[Records from a data collection]
== Segment start ==
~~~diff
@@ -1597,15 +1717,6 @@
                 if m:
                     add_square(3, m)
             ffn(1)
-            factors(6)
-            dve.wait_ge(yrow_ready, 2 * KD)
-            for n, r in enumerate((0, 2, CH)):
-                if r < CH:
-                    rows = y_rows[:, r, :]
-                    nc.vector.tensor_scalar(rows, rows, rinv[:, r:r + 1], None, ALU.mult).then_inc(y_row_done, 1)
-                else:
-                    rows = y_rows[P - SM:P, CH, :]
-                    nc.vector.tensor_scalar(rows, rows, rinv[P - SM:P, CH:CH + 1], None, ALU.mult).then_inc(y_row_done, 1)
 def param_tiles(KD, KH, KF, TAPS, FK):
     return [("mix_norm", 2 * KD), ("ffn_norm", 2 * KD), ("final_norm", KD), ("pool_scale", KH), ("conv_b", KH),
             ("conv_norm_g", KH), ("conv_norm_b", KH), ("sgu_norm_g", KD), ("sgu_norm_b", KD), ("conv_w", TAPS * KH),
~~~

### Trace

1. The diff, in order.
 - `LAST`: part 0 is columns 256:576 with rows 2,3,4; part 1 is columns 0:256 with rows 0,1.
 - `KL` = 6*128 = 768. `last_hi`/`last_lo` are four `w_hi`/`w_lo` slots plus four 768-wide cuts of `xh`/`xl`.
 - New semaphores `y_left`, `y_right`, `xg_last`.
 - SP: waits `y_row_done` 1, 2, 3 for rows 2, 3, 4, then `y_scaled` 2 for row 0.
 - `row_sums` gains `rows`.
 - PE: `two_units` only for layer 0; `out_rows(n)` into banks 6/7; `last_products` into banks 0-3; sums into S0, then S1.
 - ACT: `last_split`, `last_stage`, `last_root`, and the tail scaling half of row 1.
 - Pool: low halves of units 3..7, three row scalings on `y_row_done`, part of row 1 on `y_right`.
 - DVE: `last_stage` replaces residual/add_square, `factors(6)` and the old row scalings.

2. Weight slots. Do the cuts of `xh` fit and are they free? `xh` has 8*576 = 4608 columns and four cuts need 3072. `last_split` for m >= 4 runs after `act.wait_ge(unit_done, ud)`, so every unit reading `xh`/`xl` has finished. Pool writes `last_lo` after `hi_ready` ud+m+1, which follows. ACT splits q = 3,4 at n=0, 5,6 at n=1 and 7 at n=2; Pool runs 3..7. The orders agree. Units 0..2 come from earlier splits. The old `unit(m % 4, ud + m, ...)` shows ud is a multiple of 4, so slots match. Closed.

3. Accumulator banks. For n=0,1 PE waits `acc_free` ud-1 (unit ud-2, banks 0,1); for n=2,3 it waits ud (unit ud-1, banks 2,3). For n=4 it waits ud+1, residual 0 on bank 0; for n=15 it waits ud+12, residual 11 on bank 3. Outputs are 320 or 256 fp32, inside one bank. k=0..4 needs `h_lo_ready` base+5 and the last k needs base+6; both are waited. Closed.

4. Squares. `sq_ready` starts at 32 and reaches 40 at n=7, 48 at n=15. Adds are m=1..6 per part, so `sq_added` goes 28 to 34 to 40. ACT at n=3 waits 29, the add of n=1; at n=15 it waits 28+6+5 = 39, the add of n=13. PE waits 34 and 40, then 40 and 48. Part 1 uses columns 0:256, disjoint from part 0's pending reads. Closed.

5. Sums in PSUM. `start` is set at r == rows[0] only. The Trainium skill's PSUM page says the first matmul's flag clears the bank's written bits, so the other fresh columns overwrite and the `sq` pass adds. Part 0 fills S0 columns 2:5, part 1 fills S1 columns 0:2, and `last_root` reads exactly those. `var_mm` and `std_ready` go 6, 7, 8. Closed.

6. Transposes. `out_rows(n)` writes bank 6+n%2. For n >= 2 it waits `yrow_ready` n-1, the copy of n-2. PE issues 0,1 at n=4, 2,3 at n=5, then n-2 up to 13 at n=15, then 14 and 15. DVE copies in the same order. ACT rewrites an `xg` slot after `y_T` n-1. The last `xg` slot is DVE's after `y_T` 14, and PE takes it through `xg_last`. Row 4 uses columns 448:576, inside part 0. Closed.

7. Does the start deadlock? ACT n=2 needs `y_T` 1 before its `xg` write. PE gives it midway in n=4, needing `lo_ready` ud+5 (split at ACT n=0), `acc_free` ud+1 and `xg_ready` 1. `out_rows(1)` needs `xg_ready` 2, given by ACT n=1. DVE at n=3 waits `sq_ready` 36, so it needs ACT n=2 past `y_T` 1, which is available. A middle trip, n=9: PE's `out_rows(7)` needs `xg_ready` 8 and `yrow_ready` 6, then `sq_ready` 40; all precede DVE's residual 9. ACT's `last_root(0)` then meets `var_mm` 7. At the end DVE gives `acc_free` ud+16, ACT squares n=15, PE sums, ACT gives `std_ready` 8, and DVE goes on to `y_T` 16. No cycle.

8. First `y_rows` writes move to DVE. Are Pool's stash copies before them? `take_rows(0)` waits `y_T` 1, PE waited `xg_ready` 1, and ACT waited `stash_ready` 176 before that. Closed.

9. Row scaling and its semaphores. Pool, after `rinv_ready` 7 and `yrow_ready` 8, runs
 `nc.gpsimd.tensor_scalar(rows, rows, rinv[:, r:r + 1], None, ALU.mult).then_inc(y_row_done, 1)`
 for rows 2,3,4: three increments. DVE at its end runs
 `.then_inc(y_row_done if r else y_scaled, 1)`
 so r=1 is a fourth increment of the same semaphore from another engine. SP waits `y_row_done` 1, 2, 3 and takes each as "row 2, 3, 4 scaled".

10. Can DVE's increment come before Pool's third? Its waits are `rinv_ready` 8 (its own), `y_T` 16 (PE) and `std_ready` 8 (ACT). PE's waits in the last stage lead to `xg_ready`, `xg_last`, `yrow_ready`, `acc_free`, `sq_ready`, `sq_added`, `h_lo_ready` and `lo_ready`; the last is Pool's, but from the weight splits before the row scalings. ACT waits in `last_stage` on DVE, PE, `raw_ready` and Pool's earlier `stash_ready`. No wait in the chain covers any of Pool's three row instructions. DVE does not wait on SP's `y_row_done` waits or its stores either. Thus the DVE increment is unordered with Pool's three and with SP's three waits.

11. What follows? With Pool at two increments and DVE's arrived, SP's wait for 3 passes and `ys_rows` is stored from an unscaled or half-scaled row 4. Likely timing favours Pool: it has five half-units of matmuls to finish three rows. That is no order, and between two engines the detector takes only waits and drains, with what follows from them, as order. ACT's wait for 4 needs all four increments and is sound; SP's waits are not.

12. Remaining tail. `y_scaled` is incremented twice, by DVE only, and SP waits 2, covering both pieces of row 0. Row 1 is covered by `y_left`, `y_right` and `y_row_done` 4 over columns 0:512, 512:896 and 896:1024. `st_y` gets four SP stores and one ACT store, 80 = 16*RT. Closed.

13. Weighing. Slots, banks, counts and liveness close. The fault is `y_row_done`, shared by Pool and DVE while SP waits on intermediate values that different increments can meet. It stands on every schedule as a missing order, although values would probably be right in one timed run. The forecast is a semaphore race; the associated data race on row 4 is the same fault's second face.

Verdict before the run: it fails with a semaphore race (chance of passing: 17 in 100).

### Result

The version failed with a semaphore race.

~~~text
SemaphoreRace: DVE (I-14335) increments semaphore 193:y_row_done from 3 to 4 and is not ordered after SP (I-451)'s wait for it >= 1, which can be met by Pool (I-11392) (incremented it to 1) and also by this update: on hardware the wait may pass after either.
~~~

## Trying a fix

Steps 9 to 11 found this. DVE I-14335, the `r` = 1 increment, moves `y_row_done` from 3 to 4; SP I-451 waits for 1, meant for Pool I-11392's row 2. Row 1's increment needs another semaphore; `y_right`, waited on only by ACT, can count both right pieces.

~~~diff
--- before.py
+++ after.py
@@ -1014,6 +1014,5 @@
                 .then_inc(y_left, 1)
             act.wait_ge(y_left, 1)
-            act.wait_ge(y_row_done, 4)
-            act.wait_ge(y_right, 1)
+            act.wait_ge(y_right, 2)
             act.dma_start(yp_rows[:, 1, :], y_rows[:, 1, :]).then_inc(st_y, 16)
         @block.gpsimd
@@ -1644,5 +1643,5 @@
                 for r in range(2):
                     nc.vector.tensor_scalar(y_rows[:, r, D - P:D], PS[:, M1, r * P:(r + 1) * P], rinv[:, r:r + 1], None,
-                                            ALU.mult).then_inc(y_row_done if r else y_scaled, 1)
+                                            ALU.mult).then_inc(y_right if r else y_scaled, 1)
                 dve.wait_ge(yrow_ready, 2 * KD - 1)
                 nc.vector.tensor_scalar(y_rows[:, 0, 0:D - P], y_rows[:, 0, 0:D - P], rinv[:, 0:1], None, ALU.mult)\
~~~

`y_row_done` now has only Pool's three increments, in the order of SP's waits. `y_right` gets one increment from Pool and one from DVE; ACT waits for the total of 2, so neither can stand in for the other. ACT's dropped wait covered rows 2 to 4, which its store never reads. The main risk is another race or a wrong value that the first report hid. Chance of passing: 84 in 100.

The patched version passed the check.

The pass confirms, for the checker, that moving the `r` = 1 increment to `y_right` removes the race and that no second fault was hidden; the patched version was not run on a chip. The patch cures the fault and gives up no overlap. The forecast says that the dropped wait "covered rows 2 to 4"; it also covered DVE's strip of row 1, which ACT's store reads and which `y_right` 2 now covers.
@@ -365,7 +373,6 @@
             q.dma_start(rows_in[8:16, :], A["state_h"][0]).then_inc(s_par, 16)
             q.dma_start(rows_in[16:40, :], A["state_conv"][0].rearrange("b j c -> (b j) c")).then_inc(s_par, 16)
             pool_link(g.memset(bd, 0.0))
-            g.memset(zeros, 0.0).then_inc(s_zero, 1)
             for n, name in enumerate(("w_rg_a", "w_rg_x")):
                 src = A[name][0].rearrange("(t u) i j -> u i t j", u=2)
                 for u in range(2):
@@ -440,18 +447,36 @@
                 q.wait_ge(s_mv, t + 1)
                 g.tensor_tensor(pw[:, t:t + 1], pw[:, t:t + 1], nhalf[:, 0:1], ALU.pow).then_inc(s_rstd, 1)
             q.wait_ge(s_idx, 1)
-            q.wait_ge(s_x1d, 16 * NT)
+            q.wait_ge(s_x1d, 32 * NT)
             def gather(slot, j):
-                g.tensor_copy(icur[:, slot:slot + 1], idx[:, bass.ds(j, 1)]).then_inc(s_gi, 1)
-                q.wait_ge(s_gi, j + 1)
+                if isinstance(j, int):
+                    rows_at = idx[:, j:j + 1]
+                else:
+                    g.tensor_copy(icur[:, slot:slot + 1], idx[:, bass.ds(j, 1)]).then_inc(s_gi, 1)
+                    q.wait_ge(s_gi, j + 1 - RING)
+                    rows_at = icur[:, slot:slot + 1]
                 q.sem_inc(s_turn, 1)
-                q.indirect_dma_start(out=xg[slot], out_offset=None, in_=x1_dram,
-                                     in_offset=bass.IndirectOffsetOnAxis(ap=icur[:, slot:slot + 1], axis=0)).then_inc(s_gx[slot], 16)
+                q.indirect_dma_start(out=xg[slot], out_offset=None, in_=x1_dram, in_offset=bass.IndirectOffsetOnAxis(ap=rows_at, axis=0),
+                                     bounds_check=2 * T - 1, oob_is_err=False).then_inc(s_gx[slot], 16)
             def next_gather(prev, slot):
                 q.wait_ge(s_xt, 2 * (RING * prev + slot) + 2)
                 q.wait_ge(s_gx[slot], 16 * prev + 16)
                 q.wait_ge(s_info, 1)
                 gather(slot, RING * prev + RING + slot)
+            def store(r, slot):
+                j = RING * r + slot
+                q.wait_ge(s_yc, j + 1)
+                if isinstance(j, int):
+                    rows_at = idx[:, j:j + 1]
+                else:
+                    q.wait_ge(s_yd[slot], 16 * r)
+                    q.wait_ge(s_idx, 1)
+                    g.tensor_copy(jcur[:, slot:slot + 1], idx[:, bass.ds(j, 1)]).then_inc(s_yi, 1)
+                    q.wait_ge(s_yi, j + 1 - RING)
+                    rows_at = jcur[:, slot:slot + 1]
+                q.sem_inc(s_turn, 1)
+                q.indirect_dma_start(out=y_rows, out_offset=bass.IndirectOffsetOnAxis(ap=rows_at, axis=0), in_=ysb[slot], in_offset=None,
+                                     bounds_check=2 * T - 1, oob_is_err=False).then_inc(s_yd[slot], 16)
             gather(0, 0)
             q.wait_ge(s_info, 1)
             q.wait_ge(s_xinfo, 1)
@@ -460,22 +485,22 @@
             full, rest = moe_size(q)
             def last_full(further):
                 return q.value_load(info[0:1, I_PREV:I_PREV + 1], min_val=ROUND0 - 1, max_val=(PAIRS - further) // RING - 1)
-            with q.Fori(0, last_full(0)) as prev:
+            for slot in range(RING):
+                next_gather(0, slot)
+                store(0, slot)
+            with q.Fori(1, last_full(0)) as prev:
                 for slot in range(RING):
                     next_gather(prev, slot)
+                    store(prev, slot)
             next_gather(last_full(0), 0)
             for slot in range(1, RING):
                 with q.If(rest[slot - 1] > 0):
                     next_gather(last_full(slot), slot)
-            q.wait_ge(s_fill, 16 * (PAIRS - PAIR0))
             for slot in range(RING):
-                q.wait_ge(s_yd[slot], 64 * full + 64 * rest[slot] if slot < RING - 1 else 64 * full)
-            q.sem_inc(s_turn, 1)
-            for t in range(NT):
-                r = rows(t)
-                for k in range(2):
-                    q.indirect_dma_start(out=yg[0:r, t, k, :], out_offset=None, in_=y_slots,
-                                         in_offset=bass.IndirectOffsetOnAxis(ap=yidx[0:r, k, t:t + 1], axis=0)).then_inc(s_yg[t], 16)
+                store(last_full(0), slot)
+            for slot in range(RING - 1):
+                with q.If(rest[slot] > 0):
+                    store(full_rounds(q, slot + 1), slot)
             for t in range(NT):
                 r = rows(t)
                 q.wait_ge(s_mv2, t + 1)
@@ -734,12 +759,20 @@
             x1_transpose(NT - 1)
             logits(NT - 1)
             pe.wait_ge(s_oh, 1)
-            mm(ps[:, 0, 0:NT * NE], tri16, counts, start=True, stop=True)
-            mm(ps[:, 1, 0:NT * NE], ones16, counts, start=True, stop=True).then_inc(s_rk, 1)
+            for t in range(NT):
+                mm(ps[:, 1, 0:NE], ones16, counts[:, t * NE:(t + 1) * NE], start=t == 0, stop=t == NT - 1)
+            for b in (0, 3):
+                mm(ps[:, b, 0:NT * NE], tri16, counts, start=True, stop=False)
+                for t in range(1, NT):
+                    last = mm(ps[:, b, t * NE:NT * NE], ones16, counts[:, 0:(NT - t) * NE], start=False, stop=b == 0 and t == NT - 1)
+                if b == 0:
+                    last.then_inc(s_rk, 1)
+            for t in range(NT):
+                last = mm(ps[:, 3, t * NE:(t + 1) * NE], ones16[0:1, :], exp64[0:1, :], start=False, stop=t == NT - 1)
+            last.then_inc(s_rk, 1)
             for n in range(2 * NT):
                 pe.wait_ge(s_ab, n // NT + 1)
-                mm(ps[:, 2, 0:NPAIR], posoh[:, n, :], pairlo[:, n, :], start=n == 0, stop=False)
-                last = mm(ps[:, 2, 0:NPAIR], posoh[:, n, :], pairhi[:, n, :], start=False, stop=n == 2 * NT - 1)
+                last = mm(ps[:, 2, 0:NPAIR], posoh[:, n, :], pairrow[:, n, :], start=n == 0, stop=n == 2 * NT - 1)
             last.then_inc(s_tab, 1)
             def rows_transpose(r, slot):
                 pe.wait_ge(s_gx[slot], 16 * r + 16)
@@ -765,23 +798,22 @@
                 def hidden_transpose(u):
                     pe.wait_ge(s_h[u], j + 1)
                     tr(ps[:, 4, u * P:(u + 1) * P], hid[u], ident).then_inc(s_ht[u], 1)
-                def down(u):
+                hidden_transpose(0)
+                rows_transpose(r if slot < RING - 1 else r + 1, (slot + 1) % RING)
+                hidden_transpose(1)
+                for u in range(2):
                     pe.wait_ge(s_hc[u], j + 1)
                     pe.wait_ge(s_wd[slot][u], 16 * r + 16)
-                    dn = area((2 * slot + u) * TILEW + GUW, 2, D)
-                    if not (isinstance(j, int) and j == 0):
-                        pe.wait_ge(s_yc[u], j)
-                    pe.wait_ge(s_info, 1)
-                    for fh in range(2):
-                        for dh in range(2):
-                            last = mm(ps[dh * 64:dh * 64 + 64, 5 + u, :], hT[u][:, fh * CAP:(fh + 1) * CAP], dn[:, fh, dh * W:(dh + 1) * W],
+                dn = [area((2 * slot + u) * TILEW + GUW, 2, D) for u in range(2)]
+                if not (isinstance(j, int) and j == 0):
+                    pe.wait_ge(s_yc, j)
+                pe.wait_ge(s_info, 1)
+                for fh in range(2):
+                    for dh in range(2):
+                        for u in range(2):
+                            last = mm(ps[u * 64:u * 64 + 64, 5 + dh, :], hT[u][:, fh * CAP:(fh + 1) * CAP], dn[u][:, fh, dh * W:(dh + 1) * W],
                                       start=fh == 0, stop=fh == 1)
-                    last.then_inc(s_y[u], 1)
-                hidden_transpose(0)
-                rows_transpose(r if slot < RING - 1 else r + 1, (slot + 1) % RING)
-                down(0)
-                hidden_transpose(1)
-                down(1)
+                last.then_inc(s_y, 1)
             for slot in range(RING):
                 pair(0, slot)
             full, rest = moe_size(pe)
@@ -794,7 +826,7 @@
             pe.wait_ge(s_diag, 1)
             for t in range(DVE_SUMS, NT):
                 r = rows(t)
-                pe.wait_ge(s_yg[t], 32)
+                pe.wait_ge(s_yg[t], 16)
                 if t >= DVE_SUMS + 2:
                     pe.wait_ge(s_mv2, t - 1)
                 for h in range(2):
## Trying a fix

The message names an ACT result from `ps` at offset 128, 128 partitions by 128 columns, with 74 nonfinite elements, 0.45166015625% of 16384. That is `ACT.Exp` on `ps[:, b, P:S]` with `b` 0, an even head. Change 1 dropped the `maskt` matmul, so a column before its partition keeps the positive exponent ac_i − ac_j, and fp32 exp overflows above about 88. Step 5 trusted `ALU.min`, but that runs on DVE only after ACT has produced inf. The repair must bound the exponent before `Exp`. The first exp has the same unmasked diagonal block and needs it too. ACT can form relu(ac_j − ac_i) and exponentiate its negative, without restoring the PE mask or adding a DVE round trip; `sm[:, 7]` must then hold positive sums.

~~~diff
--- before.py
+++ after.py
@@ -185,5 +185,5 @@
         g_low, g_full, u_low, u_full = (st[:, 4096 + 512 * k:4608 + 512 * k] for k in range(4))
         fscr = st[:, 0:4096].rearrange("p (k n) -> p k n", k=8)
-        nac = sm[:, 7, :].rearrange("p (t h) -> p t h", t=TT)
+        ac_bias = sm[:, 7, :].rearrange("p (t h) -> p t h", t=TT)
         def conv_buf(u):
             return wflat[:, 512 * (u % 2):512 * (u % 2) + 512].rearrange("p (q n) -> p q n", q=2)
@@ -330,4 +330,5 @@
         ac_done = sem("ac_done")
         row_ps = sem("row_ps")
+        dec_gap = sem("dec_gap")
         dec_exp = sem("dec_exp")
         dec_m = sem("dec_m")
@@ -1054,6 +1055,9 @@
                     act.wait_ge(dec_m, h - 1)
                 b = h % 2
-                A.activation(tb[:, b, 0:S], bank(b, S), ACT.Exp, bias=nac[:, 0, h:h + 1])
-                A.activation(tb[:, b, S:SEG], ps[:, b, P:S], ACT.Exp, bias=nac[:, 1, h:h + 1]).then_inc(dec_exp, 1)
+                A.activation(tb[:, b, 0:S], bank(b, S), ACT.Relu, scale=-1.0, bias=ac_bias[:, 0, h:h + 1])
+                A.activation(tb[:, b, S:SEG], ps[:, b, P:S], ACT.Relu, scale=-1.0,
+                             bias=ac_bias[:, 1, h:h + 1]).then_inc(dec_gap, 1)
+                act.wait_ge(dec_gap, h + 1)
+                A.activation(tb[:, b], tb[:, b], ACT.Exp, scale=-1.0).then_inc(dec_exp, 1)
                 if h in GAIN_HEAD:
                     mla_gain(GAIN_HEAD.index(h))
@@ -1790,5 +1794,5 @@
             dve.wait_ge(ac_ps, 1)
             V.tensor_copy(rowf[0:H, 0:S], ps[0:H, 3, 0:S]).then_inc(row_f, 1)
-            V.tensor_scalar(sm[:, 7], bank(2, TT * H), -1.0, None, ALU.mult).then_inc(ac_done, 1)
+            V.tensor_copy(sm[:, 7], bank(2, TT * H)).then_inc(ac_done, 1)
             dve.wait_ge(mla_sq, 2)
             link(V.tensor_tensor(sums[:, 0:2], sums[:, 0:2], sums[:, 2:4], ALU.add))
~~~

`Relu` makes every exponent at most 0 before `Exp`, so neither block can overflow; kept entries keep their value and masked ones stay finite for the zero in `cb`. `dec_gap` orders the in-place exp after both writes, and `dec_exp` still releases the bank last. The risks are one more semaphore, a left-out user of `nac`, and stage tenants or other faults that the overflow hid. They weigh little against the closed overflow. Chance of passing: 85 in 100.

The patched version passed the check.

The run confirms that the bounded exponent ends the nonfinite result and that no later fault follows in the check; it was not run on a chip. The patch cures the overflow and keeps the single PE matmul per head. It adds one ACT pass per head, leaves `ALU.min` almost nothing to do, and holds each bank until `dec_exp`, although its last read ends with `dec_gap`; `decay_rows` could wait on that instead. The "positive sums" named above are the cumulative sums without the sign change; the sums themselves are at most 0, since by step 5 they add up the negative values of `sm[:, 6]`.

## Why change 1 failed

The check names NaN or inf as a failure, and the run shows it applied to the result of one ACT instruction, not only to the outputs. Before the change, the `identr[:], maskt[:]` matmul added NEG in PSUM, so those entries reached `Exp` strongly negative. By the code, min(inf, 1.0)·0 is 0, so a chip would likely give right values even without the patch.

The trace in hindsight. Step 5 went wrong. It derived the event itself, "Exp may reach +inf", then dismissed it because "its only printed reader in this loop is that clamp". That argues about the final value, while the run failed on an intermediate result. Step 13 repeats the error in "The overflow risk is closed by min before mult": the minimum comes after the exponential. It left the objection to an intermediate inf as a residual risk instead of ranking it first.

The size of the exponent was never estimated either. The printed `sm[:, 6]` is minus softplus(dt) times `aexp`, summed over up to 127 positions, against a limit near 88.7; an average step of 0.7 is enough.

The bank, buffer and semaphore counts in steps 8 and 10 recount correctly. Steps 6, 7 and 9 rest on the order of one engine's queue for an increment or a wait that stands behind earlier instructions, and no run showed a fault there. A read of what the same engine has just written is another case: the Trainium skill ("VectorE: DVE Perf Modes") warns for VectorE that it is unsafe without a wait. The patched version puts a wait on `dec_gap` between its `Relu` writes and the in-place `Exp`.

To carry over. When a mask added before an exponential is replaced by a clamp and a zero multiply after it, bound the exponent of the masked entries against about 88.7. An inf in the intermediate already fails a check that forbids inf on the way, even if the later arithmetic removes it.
== Segment end ==
Take every line from the data above that holds "incremented" and copy it out.

12. Remaining tail. `y_scaled` is incremented twice, by DVE only, and SP waits 2, covering both pieces of row 0. Row 1 is covered by `y_left`, `y_right` and `y_row_done` 4 over columns 0:512, 512:896 and 896:1024. `st_y` gets four SP stores and one ACT store, 80 = 16*RT. Closed.
SemaphoreRace: DVE (I-14335) increments semaphore 193:y_row_done from 3 to 4 and is not ordered after SP (I-451)'s wait for it >= 1, which can be met by Pool (I-11392) (incremented it to 1) and also by this update: on hardware the wait may pass after either.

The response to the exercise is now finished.